*** Opening of Material supplied ***

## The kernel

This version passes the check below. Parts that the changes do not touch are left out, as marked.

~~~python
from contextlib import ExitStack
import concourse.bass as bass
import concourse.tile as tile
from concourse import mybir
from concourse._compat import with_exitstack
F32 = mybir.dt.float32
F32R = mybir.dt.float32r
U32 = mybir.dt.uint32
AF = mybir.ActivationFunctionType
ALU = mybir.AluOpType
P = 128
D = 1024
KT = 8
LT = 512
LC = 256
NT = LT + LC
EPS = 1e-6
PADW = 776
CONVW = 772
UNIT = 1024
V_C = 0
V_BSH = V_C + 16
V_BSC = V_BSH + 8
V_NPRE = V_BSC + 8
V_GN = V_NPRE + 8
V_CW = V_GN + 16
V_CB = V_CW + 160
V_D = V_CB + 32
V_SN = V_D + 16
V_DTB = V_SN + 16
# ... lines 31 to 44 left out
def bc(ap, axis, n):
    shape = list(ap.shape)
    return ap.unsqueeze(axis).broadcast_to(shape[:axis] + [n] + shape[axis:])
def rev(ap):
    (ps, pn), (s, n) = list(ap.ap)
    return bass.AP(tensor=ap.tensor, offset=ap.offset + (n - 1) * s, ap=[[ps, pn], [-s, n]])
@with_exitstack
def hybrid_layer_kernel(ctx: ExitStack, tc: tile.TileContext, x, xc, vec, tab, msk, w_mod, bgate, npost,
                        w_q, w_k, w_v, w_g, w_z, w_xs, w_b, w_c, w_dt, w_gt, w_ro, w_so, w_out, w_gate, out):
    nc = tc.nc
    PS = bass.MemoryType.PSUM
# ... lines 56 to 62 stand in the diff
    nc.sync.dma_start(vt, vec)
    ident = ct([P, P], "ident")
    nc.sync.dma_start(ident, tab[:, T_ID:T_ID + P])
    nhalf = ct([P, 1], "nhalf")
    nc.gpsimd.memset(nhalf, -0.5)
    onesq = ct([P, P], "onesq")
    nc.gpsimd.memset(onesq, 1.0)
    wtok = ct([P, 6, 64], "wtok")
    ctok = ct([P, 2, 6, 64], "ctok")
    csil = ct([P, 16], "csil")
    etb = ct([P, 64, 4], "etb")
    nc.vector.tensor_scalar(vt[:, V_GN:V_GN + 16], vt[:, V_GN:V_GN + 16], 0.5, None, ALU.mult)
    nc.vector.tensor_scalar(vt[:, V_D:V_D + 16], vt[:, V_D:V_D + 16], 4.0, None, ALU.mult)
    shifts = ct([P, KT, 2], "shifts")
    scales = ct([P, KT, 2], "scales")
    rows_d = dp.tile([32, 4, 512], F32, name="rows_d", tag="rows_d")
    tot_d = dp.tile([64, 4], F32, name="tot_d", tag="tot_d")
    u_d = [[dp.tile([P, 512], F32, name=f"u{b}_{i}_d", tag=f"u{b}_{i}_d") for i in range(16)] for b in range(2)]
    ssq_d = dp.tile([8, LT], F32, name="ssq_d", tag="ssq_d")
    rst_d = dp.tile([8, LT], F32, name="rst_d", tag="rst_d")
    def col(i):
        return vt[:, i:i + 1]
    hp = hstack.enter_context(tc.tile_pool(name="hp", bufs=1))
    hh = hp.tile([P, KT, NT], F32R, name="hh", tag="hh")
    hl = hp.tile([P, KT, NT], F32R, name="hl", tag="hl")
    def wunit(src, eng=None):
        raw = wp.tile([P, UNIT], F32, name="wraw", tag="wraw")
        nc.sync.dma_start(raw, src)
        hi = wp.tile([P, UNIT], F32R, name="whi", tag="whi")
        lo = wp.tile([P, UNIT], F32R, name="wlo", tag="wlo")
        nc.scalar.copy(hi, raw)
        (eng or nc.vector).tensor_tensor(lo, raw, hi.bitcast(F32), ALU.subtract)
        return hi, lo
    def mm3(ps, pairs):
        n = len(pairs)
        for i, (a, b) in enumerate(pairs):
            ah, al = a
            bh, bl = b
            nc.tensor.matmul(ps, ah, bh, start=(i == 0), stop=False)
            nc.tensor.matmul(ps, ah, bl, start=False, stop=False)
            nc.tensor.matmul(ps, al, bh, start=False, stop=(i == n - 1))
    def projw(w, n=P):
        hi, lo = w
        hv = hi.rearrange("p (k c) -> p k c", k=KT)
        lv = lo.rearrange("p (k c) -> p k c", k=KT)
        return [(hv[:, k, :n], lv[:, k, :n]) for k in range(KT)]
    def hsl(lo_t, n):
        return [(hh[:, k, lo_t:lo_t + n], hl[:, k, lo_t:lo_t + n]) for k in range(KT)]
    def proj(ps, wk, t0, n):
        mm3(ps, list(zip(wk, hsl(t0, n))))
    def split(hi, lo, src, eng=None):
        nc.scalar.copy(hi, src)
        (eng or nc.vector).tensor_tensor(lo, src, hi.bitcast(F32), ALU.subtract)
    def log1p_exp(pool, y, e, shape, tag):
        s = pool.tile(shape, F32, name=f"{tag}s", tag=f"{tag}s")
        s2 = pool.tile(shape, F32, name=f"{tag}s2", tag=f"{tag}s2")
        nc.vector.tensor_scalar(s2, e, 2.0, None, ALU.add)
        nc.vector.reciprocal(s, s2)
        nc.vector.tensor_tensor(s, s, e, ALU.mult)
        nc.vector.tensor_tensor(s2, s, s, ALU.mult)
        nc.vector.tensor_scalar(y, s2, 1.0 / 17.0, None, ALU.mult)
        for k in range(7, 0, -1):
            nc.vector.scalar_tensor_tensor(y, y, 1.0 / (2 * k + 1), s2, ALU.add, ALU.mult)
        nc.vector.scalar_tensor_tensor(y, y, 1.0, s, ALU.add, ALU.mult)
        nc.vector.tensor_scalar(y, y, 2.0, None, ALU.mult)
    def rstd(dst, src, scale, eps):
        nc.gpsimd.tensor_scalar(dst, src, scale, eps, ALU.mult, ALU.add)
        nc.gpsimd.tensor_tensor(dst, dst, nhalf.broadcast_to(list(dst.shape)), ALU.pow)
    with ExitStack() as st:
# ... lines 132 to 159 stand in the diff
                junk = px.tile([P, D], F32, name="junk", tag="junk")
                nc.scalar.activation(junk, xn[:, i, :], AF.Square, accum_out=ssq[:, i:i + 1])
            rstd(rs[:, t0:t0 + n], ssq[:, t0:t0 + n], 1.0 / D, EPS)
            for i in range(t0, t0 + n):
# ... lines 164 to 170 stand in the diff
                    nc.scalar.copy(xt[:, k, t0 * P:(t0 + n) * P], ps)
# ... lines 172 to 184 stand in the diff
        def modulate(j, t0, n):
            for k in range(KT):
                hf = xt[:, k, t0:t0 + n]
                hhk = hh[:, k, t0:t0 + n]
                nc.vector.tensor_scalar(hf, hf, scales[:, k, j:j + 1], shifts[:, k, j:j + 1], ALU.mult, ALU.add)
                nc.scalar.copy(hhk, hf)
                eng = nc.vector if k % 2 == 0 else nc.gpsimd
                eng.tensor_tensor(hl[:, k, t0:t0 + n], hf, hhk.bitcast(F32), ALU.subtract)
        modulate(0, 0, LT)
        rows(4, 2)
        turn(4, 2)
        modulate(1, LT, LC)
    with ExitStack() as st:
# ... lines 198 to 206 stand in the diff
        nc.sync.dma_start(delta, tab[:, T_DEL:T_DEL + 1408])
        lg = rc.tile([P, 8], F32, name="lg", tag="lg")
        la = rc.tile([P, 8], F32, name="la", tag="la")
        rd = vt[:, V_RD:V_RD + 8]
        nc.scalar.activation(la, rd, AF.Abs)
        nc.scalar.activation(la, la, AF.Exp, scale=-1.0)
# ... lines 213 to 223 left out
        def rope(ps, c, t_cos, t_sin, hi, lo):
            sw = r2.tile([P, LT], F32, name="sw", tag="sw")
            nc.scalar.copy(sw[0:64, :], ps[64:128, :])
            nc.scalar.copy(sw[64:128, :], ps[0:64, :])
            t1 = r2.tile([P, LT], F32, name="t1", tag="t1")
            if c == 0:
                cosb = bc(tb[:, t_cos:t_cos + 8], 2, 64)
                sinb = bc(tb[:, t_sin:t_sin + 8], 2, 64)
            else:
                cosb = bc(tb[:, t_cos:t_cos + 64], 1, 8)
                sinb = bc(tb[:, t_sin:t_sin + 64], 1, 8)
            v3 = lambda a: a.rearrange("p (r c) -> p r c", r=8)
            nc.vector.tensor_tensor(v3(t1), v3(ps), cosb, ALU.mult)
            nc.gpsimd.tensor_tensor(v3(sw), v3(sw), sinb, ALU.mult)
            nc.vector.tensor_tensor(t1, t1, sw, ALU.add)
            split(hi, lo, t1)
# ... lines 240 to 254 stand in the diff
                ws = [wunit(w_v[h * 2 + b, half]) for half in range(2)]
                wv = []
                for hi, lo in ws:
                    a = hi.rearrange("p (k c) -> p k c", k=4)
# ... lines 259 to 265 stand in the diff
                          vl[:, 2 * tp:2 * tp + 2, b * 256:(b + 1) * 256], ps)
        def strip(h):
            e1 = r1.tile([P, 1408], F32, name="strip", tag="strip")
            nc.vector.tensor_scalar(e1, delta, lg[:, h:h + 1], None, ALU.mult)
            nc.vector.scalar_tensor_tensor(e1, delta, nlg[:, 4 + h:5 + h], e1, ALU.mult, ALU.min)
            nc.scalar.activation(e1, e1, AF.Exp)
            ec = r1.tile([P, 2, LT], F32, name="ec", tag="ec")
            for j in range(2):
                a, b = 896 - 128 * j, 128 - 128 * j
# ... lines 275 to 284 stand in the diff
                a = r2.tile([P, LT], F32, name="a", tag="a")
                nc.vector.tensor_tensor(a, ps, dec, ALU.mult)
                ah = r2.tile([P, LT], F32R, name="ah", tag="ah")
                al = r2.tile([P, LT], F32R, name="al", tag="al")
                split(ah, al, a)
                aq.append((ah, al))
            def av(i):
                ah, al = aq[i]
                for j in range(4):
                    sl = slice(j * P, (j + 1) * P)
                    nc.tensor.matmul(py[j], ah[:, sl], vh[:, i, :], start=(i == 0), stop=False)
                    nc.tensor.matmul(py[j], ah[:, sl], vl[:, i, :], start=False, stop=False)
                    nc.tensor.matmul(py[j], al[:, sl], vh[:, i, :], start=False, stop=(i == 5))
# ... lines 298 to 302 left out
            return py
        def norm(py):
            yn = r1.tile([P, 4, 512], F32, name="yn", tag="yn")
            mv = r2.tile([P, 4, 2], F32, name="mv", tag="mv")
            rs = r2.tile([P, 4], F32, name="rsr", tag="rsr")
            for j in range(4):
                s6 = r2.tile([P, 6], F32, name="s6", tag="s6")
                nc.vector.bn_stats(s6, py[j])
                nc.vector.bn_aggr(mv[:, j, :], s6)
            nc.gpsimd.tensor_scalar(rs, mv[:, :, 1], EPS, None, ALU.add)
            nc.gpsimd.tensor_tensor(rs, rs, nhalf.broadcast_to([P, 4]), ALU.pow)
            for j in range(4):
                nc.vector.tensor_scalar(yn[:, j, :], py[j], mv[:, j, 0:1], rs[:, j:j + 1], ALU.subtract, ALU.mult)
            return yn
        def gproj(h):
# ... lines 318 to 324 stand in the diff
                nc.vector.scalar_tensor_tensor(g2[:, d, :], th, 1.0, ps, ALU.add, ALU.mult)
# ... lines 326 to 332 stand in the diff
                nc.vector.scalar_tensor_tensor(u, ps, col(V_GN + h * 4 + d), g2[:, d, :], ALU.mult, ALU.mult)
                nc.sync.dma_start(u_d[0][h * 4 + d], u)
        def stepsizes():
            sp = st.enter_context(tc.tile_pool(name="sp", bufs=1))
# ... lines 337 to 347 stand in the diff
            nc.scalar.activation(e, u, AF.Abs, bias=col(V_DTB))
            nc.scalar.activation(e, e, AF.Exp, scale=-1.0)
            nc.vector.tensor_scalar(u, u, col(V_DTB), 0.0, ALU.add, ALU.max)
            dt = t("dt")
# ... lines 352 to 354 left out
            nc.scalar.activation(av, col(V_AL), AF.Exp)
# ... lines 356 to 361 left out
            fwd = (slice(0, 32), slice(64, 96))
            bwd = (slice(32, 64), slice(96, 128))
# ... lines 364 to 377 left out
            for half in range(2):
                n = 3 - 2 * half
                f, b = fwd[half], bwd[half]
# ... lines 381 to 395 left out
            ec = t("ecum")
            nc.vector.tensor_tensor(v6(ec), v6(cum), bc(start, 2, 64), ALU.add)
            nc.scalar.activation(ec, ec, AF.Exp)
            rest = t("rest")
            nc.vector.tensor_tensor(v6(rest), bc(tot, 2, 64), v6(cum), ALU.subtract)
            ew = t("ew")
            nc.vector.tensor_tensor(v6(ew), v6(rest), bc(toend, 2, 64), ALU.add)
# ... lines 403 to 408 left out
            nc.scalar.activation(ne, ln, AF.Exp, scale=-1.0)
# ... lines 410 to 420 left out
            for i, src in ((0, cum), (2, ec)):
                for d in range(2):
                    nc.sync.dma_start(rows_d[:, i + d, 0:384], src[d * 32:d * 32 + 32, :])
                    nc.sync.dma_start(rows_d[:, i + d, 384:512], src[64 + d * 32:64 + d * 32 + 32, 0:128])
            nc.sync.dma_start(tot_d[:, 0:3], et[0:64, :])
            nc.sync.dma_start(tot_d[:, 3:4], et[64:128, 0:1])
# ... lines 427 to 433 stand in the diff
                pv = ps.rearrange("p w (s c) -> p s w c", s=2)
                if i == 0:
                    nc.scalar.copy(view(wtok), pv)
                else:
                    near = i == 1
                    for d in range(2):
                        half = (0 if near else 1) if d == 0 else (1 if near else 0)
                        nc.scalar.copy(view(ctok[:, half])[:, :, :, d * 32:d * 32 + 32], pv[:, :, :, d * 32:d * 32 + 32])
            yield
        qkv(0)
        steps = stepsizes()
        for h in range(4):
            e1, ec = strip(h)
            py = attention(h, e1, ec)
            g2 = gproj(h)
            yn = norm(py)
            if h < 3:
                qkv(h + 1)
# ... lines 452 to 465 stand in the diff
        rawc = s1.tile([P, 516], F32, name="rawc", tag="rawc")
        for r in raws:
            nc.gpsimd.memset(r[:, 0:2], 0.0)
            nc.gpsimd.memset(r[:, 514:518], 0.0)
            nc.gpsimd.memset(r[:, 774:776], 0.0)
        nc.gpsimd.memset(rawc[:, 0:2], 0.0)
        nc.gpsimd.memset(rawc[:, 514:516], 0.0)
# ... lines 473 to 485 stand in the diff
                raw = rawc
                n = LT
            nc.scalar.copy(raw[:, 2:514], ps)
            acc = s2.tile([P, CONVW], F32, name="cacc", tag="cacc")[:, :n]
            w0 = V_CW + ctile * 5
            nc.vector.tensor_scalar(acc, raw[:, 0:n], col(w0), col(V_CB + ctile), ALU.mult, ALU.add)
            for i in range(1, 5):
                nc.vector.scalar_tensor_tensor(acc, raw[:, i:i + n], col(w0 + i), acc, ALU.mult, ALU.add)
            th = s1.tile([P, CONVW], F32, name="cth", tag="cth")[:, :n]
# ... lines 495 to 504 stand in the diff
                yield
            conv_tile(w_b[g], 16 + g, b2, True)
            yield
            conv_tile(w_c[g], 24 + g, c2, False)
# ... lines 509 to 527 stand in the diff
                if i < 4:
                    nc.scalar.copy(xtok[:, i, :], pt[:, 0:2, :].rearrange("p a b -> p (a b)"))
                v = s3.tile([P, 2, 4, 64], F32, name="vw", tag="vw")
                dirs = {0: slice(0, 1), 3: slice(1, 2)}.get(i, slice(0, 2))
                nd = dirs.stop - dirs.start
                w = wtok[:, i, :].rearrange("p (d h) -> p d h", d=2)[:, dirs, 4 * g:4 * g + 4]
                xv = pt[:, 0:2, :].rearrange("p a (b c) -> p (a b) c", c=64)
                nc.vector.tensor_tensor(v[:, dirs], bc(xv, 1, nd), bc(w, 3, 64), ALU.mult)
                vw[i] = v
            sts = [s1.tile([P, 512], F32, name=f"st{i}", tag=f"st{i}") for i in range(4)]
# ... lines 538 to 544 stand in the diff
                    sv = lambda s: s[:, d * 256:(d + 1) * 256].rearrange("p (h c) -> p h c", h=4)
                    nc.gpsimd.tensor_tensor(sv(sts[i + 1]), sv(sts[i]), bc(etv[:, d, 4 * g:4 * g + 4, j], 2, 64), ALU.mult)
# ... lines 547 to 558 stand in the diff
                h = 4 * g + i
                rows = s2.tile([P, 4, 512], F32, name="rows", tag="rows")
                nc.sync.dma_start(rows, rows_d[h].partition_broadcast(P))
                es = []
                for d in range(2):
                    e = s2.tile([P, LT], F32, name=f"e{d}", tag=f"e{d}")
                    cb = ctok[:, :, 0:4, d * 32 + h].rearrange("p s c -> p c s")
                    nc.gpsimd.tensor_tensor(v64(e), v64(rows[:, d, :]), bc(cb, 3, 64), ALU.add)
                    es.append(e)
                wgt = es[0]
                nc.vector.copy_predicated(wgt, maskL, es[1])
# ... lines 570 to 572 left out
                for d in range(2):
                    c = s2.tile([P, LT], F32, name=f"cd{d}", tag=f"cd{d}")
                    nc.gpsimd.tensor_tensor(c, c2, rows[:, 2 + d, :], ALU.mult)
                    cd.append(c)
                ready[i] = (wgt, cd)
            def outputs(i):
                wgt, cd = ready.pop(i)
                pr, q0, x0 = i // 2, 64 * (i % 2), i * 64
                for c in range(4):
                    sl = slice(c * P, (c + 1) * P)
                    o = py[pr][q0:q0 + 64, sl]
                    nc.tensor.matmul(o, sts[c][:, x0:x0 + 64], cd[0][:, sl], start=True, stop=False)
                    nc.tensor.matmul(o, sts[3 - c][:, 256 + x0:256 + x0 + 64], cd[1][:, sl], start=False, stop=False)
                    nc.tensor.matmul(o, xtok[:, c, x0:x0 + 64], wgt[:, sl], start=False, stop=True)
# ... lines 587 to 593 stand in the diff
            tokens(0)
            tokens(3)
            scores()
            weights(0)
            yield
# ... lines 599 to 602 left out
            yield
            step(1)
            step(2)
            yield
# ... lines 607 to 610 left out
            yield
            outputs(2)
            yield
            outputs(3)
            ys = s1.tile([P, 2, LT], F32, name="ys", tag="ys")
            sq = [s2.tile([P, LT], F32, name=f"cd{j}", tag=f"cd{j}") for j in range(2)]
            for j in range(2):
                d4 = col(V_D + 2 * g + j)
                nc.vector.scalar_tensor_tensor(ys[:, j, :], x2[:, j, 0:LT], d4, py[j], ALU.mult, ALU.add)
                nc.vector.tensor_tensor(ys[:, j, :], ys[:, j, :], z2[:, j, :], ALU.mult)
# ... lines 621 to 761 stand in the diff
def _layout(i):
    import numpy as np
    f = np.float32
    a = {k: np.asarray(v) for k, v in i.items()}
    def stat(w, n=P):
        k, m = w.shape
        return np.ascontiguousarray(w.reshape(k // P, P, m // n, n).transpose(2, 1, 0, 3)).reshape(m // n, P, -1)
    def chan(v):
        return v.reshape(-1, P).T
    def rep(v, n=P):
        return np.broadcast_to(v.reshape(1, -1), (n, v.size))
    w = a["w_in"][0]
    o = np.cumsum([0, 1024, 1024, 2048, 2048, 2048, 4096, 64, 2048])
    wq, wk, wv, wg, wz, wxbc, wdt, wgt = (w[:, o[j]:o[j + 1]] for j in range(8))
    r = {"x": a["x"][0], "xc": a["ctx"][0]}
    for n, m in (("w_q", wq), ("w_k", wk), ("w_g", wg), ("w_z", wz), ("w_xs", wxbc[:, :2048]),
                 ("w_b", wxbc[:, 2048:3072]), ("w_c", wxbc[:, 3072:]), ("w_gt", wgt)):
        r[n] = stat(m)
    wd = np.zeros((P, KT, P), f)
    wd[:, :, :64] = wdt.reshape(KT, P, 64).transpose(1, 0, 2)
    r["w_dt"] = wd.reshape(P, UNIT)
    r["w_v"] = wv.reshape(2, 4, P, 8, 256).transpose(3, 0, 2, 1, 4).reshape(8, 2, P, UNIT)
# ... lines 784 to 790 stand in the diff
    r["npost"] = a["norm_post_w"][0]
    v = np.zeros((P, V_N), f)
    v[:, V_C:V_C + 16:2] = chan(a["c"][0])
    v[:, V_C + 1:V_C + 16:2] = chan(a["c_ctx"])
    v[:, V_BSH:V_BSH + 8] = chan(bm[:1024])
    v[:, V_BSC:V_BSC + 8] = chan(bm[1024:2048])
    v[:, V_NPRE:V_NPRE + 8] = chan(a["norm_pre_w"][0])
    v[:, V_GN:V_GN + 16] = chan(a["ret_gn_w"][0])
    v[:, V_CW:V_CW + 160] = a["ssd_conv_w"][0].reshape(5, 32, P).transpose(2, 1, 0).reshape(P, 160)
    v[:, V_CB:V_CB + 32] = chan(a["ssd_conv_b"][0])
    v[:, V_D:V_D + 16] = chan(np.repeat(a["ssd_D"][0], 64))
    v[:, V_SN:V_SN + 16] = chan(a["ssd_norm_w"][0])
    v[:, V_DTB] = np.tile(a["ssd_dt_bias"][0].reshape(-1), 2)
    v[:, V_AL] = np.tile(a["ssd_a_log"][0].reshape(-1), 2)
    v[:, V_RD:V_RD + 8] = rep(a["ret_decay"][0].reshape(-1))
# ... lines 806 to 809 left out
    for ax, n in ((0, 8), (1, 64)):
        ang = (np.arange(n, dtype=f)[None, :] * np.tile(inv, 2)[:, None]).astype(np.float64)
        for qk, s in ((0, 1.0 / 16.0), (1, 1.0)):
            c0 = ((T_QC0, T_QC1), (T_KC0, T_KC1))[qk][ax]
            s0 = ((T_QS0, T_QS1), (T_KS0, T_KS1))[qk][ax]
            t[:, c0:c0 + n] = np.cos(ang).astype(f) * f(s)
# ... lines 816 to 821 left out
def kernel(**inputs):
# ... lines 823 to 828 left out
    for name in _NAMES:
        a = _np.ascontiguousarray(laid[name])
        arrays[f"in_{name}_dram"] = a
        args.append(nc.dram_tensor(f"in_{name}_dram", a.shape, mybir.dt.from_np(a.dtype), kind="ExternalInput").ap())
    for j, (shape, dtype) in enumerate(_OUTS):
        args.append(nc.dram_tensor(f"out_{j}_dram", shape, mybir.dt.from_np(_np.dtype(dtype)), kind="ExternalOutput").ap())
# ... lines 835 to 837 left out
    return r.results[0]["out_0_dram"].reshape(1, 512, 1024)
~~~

*** Close of Material supplied ***

## Task goal:
Scan the data above and report each line in which "None" is present.

## Solved problem:
    nc.vector.tensor_scalar(vt[:, V_GN:V_GN + 16], vt[:, V_GN:V_GN + 16], 0.5, None, ALU.mult)
    nc.vector.tensor_scalar(vt[:, V_D:V_D + 16], vt[:, V_D:V_D + 16], 4.0, None, ALU.mult)
    def wunit(src, eng=None):
    def split(hi, lo, src, eng=None):
        nc.vector.tensor_scalar(s2, e, 2.0, None, ALU.add)
        nc.vector.tensor_scalar(y, s2, 1.0 / 17.0, None, ALU.mult)
        nc.vector.tensor_scalar(y, y, 2.0, None, ALU.mult)
            nc.vector.tensor_scalar(e1, delta, lg[:, h:h + 1], None, ALU.mult)
            nc.gpsimd.tensor_scalar(rs, mv[:, :, 1], EPS, None, ALU.add)
        ang = (np.arange(n, dtype=f)[None, :] * np.tile(inv, 2)[:, None]).astype(np.float64)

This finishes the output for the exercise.